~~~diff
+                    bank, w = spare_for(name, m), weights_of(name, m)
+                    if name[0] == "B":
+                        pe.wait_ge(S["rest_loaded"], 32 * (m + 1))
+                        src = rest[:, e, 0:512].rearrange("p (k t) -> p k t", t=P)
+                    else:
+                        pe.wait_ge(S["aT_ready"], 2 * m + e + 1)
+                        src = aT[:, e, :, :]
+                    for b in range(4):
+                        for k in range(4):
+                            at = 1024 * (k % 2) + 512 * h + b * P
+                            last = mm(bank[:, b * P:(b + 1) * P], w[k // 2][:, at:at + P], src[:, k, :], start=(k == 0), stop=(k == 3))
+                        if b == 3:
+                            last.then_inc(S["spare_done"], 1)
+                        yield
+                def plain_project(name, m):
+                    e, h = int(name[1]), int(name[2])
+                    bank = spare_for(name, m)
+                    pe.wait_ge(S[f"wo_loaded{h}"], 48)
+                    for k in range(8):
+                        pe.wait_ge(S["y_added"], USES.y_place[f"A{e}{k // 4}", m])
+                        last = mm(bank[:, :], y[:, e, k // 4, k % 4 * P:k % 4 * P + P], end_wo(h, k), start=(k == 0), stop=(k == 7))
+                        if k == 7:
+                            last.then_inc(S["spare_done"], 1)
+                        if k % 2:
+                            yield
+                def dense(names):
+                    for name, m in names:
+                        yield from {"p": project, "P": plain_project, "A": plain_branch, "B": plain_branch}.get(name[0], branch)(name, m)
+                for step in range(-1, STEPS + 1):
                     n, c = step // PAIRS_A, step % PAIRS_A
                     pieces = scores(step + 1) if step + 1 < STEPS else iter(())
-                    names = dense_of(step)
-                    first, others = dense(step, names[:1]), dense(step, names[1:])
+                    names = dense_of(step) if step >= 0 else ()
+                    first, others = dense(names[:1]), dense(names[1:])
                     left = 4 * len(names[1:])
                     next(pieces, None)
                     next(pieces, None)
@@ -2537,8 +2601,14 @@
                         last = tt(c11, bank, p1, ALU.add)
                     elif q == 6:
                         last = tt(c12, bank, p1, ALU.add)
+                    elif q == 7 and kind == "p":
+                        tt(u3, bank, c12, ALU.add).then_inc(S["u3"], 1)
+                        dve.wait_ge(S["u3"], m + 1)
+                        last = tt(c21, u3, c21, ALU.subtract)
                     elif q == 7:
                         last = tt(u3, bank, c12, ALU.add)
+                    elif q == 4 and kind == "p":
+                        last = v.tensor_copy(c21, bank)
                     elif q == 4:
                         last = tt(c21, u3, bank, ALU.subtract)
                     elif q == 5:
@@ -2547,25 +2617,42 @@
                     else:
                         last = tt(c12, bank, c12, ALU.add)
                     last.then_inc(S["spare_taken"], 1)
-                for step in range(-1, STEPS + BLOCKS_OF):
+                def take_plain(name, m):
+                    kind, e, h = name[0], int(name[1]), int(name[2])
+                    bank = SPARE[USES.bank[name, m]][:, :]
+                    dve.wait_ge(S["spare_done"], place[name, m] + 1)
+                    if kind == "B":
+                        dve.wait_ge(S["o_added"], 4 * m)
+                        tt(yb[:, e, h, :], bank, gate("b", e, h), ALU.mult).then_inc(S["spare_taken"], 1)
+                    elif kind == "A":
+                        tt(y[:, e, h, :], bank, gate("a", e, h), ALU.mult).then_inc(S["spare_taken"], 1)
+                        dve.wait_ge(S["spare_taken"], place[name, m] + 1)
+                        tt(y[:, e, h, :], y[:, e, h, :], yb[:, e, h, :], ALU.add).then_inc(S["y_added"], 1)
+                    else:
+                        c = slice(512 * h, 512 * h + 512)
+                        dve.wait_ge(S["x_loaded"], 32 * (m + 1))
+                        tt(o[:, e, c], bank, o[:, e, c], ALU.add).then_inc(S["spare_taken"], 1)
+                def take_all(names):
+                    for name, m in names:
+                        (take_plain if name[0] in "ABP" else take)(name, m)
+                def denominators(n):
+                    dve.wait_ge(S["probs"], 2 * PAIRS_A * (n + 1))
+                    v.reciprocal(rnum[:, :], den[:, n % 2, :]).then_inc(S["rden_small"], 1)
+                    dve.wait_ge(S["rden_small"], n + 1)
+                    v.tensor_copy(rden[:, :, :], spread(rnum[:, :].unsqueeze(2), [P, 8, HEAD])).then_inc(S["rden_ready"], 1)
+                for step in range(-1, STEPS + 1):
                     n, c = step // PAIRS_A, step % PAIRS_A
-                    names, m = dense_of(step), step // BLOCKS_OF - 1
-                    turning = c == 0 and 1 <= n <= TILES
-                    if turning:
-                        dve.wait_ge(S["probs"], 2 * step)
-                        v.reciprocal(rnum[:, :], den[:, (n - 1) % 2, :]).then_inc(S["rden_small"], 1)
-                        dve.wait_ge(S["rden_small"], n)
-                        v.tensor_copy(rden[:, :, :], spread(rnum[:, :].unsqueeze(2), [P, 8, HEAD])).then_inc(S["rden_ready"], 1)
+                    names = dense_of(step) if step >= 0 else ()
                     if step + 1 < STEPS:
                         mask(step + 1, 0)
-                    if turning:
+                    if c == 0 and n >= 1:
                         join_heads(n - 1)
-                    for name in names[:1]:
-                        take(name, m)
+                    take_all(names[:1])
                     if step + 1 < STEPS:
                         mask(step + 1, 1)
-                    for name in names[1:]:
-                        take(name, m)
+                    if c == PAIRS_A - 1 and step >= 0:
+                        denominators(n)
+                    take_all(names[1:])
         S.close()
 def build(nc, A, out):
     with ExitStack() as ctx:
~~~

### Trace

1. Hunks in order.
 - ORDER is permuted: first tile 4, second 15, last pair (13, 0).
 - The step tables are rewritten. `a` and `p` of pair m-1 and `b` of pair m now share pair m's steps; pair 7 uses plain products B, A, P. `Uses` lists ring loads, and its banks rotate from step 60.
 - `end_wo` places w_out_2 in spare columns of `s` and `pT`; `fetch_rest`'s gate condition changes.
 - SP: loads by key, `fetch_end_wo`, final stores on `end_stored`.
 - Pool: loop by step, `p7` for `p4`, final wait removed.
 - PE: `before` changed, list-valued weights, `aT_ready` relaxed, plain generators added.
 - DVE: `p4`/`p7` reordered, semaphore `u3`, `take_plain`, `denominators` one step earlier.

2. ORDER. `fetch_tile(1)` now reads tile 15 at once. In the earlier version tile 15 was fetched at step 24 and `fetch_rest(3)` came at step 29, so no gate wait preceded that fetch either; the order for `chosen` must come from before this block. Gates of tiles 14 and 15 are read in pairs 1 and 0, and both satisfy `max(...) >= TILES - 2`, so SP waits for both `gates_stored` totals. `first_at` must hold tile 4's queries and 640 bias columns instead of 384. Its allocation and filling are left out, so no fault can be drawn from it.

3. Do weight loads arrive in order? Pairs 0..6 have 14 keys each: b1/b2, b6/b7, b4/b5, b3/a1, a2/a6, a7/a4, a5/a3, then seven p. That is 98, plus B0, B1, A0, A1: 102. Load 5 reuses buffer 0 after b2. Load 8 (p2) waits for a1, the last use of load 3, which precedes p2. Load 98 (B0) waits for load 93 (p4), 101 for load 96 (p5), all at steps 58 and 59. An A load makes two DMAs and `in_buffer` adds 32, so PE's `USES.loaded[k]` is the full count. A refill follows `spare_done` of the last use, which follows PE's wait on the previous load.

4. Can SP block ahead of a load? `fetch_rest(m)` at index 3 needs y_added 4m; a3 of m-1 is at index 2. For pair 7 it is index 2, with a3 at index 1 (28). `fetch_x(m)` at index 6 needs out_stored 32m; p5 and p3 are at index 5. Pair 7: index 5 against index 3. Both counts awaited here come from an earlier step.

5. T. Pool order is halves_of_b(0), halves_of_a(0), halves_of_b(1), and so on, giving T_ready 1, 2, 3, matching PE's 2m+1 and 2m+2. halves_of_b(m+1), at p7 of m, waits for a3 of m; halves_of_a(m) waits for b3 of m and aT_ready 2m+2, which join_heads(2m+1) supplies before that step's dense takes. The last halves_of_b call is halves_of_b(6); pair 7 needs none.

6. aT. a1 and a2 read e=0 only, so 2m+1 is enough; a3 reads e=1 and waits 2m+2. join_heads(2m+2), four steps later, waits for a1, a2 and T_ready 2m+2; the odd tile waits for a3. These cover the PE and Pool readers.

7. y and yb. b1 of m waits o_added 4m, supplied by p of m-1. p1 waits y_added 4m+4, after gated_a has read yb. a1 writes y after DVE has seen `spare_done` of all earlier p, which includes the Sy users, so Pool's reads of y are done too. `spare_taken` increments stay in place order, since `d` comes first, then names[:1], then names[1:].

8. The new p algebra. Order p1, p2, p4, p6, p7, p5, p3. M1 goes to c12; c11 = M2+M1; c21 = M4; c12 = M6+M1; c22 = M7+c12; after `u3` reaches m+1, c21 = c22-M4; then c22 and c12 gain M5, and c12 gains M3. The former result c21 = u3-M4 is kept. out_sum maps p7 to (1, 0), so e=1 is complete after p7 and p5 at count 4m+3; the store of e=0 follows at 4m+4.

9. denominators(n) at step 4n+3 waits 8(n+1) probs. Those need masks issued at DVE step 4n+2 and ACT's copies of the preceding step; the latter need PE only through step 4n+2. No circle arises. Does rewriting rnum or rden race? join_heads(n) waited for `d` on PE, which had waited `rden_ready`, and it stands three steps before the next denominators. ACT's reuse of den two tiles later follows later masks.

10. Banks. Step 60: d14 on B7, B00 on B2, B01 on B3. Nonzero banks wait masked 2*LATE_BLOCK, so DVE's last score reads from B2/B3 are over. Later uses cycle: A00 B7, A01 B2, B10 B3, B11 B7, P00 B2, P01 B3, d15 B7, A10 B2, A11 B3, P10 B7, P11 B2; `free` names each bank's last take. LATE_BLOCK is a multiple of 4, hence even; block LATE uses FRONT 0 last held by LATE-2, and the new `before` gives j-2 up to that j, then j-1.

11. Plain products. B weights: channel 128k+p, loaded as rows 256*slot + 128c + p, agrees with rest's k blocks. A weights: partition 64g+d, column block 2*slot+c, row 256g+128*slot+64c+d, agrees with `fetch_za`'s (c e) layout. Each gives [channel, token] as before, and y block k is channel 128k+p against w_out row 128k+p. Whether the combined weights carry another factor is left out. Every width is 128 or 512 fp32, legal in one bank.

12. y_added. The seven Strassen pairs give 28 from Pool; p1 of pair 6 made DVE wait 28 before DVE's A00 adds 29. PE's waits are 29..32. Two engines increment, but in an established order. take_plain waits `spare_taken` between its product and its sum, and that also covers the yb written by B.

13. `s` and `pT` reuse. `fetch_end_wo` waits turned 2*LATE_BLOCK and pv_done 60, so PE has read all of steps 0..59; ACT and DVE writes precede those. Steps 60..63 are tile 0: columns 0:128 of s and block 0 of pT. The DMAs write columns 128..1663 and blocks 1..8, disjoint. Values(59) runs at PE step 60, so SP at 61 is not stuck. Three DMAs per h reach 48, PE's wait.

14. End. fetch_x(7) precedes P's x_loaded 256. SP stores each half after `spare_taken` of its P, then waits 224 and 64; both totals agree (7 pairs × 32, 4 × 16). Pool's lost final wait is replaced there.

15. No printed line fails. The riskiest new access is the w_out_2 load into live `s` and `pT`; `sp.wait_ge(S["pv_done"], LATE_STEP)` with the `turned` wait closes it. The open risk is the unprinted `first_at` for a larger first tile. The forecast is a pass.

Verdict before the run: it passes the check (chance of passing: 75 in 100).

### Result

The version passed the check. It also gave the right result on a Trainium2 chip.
= = = =
- _Task to complete_: Look through the material above for the string "banks" and copy each line that has it.

- _Response to this task_:
 - The step tables are rewritten. `a` and `p` of pair m-1 and `b` of pair m now share pair m's steps; pair 7 uses plain products B, A, P. `Uses` lists ring loads, and its banks rotate from step 60.
10. Banks. Step 60: d14 on B7, B00 on B2, B01 on B3. Nonzero banks wait masked 2*LATE_BLOCK, so DVE's last score reads from B2/B3 are over. Later uses cycle: A00 B7, A01 B2, B10 B3, B11 B7, P00 B2, P01 B3, d15 B7, A10 B2, A11 B3, P10 B7, P11 B2; `free` names each bank's last take. LATE_BLOCK is a multiple of 4, hence even; block LATE uses FRONT 0 last held by LATE-2, and the new `before` gives j-2 up to that j, then j-1.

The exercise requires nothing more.